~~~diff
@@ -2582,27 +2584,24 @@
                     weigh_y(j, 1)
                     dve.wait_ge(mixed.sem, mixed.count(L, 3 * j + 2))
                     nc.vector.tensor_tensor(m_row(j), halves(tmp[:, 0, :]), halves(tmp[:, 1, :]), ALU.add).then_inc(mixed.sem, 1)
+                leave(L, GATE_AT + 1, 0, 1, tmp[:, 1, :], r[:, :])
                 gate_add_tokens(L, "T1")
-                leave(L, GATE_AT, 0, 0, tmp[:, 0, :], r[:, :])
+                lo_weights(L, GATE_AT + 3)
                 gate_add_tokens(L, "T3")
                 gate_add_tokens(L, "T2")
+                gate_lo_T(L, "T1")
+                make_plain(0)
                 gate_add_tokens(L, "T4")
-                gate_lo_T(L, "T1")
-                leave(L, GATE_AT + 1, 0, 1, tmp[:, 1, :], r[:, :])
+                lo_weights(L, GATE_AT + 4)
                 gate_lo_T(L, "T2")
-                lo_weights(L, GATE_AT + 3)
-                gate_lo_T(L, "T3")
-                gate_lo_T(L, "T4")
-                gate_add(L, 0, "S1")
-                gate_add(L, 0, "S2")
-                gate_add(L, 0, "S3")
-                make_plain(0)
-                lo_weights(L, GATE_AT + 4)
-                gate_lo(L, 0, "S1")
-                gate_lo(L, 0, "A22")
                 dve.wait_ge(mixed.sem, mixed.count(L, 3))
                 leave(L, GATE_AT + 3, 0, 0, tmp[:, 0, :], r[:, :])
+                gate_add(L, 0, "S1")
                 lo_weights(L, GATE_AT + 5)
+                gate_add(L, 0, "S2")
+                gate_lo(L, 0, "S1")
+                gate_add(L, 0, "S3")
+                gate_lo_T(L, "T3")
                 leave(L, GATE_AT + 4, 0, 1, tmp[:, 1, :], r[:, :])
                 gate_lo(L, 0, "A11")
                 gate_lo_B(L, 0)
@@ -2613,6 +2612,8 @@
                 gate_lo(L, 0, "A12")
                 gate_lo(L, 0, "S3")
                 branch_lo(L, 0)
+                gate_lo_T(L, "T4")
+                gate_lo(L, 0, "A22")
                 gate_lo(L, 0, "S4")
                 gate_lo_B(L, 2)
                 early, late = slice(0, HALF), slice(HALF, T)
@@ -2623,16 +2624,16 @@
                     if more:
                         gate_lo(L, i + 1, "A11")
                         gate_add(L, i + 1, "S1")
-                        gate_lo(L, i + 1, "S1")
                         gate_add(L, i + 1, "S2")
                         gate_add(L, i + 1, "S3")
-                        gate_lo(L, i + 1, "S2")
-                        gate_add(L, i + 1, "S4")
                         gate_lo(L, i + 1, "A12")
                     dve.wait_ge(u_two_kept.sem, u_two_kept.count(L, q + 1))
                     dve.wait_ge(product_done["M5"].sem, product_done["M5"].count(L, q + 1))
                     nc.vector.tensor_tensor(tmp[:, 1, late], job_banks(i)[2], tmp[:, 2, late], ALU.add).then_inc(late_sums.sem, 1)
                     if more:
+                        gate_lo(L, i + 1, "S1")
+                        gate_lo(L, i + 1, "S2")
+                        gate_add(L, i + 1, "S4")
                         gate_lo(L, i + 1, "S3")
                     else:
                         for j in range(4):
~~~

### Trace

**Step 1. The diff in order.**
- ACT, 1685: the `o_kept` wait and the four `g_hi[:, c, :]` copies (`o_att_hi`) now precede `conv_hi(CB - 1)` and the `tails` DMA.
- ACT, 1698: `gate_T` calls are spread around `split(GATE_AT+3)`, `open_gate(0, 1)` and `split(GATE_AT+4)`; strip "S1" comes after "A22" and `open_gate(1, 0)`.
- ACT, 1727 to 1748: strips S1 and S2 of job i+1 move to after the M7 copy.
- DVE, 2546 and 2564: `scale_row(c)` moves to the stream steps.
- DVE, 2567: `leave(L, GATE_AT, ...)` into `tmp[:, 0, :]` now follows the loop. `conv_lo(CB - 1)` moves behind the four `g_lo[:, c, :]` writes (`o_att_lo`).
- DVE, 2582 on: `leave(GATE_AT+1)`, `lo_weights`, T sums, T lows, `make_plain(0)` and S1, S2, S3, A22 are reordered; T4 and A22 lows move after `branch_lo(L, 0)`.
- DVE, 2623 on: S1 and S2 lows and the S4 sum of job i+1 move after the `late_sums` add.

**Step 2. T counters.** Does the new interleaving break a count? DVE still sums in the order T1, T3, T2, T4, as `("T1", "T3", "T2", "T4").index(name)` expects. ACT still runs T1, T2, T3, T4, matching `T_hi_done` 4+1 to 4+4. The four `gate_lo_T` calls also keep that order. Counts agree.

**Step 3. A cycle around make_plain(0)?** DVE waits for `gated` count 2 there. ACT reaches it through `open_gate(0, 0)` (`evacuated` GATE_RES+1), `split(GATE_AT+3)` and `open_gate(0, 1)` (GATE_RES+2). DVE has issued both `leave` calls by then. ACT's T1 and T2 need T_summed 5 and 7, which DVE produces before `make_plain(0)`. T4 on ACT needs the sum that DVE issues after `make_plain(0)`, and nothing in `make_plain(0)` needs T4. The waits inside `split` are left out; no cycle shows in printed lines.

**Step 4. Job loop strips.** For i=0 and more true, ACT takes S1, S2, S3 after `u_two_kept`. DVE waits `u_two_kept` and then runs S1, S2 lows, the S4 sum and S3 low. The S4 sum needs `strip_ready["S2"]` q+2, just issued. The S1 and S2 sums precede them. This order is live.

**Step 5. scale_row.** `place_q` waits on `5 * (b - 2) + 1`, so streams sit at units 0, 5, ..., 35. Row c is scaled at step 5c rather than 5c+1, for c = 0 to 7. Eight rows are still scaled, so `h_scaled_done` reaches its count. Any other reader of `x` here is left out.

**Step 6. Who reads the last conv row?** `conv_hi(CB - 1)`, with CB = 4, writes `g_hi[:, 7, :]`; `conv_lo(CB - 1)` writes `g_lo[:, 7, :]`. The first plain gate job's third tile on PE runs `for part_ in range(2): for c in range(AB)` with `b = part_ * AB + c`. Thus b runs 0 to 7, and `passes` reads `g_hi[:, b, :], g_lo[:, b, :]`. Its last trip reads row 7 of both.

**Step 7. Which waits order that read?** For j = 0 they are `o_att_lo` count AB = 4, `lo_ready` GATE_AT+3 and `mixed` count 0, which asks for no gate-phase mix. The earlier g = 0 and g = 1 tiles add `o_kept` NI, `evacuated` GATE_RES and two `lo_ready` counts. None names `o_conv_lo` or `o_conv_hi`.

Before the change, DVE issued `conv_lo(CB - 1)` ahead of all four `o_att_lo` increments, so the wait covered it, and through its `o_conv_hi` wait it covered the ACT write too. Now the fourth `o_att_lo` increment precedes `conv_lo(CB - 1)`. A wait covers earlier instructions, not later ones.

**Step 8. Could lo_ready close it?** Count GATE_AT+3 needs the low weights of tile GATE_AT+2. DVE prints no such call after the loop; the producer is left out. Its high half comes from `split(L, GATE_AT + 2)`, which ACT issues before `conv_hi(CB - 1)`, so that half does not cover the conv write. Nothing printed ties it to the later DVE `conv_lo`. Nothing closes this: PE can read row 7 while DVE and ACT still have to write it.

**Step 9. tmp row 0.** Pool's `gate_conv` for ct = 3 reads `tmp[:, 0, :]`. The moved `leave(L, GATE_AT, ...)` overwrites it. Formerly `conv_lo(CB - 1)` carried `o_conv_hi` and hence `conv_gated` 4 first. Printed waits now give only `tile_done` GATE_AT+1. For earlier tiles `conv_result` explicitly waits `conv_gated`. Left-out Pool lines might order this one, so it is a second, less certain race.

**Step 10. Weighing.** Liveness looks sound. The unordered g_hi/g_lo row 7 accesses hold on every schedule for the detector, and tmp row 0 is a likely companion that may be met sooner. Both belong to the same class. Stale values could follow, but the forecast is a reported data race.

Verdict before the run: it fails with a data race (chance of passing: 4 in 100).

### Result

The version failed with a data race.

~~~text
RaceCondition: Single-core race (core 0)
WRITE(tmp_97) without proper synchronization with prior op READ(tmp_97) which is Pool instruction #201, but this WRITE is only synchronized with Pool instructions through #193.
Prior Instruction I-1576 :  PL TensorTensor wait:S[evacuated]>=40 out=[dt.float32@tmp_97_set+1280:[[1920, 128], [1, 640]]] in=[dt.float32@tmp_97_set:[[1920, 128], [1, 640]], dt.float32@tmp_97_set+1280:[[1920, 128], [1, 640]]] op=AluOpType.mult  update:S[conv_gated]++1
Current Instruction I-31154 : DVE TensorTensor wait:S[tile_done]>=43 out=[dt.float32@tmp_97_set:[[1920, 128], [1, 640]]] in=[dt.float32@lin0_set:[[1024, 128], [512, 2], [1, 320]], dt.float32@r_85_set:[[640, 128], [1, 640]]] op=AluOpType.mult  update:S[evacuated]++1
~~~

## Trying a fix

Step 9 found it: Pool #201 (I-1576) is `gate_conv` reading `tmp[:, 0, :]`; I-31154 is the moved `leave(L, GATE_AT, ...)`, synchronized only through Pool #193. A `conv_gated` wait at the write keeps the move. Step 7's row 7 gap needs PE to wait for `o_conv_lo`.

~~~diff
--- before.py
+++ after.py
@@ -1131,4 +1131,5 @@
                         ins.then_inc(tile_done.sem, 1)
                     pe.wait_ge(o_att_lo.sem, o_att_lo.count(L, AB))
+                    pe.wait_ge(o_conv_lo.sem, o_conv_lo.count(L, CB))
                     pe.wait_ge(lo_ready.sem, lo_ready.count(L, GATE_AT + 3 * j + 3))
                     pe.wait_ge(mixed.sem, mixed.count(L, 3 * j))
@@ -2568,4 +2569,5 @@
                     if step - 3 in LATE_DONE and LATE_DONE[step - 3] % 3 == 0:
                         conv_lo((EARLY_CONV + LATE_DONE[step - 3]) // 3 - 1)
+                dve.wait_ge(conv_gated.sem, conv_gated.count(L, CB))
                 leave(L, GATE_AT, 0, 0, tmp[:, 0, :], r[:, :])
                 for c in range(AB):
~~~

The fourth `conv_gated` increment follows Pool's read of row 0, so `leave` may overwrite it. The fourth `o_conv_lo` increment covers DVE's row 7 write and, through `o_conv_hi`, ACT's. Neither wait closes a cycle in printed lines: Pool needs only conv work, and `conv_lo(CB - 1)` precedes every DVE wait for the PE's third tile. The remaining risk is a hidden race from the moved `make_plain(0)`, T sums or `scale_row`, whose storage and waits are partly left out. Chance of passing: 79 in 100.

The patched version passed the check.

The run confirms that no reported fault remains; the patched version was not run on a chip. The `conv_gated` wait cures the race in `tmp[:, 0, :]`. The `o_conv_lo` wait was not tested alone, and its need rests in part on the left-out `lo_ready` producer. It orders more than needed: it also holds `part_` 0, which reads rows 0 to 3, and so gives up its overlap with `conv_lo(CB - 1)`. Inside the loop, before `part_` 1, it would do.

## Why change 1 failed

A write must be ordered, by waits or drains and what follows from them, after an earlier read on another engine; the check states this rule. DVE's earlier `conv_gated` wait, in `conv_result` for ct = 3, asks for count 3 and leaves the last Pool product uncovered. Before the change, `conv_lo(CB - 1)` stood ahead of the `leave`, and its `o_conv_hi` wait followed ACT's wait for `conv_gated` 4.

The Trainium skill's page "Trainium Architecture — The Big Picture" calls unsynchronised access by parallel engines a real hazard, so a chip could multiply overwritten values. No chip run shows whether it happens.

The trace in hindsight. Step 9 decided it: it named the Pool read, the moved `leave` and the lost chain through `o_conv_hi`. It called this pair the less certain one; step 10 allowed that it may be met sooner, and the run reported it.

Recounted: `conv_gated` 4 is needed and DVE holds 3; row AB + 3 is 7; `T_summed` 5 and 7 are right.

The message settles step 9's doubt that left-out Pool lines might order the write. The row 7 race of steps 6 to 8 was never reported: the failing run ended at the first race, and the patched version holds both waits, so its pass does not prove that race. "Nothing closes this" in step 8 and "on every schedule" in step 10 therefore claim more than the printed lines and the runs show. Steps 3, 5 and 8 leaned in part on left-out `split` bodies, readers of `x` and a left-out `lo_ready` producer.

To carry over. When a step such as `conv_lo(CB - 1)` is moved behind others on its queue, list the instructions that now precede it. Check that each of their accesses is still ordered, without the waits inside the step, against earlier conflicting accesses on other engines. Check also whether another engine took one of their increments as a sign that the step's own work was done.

------------------------------------

■ Aim of the task ■
Starting at the line above that contains "Verdict before the", write out each line exactly until the line that contains "Prior Instruction I-1576" has been written, and stop there.

■ Written response ■
Verdict before the run: it fails with a data race (chance of passing: 4 in 100).

### Result

The version failed with a data race.

~~~text
RaceCondition: Single-core race (core 0)
WRITE(tmp_97) without proper synchronization with prior op READ(tmp_97) which is Pool instruction #201, but this WRITE is only synchronized with Pool instructions through #193.
Prior Instruction I-1576 :  PL TensorTensor wait:S[evacuated]>=40 out=[dt.float32@tmp_97_set+1280:[[1920, 128], [1, 640]]] in=[dt.float32@tmp_97_set:[[1920, 128], [1, 640]], dt.float32@tmp_97_set+1280:[[1920, 128], [1, 640]]] op=AluOpType.mult  update:S[conv_gated]++1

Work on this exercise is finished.